Data records

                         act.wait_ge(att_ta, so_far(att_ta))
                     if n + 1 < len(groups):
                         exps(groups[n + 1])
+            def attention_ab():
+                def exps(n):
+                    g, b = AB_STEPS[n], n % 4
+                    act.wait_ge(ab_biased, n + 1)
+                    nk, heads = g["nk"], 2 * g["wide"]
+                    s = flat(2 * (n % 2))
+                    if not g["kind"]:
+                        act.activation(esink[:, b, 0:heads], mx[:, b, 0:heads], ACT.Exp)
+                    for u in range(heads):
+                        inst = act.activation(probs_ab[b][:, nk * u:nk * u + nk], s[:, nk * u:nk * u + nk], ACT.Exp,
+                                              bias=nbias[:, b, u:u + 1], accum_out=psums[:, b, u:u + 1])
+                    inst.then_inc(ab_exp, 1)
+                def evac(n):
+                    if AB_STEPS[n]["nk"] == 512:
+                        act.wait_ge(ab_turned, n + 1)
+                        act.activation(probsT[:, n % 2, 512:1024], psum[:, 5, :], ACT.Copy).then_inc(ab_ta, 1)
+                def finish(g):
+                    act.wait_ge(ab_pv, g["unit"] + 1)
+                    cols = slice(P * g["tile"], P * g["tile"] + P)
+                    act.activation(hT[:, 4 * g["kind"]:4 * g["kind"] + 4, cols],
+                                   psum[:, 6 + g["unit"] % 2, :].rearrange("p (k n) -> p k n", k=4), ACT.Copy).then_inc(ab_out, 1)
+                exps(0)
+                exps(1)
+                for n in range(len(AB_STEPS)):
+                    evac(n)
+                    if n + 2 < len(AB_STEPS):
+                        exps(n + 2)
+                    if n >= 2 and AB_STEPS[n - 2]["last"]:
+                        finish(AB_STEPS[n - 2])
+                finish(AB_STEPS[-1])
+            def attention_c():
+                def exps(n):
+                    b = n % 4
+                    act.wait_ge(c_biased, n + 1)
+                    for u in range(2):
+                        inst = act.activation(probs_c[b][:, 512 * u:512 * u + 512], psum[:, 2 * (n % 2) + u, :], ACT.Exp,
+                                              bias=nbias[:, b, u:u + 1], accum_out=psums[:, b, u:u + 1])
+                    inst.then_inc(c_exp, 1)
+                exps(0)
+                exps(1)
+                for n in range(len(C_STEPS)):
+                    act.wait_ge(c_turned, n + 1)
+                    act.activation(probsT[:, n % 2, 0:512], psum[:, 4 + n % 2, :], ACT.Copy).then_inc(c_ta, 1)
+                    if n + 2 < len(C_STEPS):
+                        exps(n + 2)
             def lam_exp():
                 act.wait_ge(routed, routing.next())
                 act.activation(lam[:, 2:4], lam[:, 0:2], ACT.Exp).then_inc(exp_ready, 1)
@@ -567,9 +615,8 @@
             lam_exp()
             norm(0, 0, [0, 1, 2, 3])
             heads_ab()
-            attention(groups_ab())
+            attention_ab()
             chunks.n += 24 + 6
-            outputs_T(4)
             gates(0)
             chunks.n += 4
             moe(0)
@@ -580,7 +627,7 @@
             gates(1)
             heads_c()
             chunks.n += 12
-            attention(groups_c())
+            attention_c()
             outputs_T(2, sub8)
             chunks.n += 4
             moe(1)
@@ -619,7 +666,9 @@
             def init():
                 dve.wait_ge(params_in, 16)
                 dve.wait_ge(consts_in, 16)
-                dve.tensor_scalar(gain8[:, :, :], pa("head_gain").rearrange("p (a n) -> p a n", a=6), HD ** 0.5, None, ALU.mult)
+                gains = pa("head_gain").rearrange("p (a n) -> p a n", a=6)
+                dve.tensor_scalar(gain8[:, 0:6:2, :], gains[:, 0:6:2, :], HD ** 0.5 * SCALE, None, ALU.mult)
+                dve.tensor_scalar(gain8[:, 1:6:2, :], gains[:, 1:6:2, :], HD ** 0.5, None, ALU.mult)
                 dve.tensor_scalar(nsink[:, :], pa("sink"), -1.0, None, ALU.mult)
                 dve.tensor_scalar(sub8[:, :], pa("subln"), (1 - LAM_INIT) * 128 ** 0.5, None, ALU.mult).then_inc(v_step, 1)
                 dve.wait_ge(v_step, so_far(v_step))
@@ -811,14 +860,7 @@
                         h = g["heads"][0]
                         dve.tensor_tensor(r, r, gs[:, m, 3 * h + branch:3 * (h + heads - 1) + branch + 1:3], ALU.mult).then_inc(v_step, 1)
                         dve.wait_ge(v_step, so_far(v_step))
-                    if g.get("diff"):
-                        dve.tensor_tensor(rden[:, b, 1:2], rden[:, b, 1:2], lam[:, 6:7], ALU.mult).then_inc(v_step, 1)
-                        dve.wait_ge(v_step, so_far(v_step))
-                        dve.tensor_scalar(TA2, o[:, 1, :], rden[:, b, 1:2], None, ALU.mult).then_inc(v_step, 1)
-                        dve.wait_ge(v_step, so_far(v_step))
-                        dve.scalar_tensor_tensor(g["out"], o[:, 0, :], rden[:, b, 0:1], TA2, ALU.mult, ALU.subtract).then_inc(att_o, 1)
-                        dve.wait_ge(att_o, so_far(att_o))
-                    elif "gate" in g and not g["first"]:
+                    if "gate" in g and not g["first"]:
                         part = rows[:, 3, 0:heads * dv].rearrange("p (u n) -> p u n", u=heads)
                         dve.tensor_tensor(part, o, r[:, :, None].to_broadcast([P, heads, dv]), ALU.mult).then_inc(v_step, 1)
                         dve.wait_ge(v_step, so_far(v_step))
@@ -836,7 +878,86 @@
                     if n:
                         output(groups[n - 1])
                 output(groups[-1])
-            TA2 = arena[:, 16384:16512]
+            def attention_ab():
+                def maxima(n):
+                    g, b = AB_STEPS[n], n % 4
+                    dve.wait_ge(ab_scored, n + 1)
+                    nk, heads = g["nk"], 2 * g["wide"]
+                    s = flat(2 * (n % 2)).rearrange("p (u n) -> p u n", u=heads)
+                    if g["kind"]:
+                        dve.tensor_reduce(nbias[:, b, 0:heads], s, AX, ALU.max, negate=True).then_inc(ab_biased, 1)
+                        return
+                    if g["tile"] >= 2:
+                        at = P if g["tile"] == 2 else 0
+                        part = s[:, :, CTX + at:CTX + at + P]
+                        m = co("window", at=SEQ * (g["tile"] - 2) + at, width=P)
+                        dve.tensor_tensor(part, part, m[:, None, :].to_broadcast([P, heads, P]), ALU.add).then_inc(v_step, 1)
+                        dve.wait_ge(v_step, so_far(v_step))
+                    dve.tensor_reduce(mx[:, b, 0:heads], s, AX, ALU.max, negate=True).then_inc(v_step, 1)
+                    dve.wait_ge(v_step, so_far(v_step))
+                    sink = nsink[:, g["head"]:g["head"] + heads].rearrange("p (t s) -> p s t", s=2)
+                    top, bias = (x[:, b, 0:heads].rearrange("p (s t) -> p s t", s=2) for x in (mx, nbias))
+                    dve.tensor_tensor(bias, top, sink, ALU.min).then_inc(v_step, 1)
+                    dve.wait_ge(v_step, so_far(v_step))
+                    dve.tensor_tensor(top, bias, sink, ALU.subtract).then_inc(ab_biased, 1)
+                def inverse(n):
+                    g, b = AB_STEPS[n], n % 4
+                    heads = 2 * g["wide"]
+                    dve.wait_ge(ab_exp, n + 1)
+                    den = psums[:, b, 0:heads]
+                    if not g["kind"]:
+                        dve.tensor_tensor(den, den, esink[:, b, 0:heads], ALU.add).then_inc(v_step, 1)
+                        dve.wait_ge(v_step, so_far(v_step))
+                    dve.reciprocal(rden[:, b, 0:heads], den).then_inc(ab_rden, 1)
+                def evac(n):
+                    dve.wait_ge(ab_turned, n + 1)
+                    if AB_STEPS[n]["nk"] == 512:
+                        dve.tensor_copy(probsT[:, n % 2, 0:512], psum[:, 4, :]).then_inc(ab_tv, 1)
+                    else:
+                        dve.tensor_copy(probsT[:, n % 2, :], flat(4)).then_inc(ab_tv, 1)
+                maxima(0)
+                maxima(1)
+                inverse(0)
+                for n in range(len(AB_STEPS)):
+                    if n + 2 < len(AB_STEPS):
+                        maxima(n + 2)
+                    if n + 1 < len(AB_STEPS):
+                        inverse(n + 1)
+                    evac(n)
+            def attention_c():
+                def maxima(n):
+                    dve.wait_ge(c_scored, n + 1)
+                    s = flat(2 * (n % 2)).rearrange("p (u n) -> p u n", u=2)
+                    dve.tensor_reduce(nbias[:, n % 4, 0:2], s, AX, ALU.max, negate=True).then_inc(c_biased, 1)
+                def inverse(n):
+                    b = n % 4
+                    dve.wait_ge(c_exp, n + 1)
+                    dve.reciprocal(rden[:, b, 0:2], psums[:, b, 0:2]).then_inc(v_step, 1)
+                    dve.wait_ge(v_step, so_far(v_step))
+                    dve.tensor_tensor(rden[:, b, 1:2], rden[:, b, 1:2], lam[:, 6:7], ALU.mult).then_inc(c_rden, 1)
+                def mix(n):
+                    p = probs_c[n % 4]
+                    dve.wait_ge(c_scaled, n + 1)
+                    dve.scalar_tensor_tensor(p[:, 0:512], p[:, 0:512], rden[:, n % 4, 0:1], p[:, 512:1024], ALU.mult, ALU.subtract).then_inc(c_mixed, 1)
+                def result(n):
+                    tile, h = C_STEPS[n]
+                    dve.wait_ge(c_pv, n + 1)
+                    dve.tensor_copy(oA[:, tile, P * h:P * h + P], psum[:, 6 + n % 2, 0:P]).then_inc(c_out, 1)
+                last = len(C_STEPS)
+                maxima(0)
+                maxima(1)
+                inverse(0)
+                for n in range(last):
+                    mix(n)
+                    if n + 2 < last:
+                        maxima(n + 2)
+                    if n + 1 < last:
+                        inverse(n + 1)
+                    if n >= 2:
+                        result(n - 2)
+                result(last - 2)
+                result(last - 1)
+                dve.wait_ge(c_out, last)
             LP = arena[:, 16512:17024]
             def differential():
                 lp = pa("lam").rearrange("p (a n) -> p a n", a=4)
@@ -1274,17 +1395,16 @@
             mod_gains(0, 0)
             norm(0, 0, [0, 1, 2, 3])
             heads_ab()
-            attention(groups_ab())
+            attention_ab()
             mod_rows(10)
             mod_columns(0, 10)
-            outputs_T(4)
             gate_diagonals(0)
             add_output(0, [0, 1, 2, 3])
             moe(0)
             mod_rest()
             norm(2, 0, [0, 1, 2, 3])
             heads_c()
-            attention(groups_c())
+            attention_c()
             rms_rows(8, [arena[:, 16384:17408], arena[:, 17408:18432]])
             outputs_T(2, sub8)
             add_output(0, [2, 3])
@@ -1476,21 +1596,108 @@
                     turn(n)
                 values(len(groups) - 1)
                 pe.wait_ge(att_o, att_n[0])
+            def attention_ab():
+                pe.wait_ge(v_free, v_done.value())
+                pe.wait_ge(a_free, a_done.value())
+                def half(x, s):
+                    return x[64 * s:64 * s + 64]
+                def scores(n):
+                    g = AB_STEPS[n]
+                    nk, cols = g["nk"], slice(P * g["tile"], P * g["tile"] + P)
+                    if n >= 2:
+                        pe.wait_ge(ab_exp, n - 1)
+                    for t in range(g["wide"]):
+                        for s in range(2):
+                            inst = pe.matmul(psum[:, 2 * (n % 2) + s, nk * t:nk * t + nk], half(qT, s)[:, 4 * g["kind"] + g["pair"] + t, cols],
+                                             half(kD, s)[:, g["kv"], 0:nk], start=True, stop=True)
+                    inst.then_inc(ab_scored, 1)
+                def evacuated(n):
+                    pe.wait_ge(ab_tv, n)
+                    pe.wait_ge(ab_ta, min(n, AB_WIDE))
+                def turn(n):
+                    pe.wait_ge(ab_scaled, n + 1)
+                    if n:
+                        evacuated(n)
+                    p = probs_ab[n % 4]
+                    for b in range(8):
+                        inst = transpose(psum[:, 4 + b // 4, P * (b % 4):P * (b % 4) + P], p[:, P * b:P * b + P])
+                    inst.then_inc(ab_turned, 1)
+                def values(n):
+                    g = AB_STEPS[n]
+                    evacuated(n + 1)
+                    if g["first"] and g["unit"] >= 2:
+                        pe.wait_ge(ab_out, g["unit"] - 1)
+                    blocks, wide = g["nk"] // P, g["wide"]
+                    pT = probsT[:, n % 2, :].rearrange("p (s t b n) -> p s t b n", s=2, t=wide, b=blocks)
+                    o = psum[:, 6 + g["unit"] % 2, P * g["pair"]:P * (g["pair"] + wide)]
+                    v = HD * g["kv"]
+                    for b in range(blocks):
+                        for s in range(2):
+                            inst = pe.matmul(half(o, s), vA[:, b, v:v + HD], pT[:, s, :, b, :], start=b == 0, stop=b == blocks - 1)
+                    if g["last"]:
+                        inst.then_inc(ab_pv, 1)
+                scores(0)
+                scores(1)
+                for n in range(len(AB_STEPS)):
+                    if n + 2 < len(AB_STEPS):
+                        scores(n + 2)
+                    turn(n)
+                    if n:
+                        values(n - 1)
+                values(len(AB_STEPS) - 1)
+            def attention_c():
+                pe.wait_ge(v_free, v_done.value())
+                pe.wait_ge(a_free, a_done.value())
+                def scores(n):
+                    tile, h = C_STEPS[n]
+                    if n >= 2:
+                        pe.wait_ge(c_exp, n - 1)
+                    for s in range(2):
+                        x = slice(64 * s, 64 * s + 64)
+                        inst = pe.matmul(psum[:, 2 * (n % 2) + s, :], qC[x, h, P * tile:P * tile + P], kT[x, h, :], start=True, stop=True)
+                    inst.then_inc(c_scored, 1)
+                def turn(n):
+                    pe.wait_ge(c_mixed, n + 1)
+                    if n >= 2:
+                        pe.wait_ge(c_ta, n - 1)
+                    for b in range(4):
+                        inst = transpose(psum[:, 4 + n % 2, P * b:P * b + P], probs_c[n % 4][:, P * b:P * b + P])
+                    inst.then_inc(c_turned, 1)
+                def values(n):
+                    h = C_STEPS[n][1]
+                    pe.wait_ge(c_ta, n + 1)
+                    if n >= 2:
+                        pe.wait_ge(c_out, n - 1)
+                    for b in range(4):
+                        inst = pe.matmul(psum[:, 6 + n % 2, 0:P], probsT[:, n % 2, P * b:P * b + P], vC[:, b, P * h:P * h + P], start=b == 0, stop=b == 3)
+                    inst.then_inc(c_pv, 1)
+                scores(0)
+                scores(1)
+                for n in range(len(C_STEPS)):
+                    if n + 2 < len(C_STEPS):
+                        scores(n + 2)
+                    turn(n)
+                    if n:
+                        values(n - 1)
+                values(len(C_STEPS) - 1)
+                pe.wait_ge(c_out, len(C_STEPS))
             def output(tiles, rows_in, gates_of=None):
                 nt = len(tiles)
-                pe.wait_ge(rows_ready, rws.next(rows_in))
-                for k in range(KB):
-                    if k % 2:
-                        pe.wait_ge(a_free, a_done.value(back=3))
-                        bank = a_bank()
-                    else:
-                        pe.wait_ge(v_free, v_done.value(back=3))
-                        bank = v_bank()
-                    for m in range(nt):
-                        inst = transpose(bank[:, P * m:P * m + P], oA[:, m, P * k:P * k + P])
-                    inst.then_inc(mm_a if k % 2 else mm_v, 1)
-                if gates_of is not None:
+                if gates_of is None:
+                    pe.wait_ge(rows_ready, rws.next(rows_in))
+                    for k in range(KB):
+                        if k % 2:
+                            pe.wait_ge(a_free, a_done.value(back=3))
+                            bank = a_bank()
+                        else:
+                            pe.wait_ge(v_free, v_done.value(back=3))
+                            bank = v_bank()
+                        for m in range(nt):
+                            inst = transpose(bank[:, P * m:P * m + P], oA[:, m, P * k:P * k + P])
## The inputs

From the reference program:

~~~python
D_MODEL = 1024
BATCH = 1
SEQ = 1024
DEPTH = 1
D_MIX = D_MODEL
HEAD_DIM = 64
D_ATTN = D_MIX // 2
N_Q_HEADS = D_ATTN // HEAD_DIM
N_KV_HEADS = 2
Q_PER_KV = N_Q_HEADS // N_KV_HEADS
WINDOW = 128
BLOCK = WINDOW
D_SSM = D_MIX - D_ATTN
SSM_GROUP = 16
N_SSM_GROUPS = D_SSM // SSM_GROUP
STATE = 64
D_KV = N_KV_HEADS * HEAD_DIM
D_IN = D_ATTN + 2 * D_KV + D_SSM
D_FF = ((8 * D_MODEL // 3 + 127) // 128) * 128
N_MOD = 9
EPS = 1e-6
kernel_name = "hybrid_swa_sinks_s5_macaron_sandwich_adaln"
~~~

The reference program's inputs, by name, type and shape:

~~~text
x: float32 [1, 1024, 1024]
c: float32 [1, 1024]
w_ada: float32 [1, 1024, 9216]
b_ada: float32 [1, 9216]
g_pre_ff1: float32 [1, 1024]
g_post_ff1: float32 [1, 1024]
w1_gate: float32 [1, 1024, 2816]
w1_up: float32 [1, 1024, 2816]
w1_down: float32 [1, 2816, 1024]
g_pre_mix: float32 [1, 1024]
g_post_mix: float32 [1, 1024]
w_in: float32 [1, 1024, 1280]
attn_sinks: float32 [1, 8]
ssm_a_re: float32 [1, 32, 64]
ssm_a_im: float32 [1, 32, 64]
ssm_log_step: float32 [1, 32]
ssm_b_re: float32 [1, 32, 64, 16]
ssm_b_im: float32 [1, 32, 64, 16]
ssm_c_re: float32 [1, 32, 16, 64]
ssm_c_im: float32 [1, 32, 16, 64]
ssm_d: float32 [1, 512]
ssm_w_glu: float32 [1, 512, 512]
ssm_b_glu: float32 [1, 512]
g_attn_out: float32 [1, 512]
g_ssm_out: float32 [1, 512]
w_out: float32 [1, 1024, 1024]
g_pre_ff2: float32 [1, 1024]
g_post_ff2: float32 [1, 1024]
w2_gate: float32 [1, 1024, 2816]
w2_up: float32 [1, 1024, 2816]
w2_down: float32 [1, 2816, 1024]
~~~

#### [Exercise goal]
Go through the entries above and copy each line with "first" in it.

#### [Answer to this task]
-                    elif "gate" in g and not g["first"]:
+                    if "gate" in g and not g["first"]:
+                    if g["first"] and g["unit"] >= 2:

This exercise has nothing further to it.